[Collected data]
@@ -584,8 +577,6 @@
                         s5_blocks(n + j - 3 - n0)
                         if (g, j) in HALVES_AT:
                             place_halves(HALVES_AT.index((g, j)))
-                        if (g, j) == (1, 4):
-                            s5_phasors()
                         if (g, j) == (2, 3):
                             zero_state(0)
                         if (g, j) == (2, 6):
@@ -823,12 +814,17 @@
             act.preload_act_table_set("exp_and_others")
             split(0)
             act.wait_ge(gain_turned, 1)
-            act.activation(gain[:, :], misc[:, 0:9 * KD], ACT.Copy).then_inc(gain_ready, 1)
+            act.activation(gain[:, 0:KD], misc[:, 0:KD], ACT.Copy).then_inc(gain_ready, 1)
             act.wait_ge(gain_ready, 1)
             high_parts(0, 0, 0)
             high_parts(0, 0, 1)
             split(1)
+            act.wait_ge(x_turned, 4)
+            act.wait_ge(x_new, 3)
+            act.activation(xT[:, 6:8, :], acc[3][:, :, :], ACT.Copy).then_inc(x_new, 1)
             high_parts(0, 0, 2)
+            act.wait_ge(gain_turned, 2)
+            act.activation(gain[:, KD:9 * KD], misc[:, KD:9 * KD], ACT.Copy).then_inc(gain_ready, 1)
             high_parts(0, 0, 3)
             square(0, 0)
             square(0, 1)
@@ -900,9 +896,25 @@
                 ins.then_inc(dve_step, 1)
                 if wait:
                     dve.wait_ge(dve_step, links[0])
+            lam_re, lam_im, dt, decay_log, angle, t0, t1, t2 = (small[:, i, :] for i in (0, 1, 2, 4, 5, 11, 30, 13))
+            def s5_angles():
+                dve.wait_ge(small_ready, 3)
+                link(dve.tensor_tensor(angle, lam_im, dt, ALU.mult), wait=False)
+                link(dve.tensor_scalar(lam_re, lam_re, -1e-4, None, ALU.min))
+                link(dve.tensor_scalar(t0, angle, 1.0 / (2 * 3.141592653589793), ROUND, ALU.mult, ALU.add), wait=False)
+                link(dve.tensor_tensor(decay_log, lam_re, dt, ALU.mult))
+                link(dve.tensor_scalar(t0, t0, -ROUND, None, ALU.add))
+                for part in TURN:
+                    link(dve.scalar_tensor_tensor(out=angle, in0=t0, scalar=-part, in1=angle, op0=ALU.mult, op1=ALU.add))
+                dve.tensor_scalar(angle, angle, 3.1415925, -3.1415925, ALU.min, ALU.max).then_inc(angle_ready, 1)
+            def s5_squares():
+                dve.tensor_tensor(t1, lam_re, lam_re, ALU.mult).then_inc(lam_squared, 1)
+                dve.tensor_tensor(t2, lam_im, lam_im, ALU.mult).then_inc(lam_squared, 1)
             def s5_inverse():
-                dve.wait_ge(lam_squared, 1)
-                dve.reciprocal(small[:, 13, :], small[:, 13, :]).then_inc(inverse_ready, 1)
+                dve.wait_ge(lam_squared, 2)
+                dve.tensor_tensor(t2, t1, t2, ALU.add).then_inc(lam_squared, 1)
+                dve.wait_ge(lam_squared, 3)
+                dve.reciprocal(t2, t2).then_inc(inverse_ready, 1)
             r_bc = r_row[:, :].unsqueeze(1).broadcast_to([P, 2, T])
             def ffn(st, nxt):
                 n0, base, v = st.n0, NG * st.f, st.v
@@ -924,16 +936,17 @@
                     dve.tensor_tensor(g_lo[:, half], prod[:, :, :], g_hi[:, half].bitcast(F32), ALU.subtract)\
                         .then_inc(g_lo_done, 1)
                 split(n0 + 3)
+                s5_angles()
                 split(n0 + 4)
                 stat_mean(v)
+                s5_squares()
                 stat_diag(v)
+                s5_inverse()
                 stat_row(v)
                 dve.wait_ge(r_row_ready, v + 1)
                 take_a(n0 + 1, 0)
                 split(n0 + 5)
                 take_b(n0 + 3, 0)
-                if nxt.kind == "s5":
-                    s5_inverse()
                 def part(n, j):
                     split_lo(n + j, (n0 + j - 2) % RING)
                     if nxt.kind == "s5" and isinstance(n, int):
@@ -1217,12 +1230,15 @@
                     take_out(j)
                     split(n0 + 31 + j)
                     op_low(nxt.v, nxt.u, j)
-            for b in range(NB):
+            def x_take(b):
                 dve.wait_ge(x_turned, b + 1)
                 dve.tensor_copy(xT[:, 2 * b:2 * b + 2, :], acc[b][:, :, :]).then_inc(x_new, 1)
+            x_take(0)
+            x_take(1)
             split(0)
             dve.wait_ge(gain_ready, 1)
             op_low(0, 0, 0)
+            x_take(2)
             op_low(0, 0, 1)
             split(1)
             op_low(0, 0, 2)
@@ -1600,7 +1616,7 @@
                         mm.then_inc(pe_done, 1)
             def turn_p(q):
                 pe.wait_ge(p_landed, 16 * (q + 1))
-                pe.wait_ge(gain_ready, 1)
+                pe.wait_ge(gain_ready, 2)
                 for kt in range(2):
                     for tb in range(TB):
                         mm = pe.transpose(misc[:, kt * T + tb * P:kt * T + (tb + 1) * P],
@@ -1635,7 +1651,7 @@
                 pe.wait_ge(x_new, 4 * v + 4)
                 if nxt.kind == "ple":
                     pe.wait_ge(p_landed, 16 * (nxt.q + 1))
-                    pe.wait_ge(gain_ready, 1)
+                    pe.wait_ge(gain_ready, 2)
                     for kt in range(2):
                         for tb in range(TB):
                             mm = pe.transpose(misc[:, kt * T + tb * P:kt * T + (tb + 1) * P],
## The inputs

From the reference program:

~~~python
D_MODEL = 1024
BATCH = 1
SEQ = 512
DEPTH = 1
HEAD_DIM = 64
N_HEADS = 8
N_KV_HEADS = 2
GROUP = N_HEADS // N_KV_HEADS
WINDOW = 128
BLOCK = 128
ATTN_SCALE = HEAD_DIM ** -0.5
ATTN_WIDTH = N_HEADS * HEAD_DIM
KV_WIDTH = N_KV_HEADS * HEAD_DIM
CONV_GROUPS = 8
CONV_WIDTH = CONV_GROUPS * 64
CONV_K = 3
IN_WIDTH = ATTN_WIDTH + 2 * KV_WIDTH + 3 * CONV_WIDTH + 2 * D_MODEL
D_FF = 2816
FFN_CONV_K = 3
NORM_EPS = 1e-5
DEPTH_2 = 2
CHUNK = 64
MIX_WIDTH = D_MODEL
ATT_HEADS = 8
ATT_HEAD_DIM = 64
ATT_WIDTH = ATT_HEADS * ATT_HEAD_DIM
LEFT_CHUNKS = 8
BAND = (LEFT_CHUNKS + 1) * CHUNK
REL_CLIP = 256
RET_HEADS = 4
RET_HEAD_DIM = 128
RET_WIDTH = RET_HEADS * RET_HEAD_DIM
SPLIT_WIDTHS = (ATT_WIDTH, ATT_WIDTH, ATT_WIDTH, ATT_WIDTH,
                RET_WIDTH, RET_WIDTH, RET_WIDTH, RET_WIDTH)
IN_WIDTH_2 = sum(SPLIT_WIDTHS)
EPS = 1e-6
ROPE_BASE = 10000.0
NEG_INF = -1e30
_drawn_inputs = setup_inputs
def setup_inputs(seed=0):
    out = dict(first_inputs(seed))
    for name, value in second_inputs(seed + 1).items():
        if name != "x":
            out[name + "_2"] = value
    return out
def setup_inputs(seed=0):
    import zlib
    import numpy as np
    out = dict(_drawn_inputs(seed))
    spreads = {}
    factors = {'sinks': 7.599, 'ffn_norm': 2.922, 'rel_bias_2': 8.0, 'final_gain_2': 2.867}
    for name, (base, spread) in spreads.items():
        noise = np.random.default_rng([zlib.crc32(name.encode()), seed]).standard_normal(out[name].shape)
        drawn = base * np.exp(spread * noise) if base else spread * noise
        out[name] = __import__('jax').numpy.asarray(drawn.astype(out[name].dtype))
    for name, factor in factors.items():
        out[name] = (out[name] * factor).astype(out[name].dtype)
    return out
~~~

* Work instruction *
Repeat exactly the lines from the one containing "out[name] = (out[name]" through the last line of the records above, both included, and nothing else.

* Written reply *
        out[name] = (out[name] * factor).astype(out[name].dtype)
    return out
~~~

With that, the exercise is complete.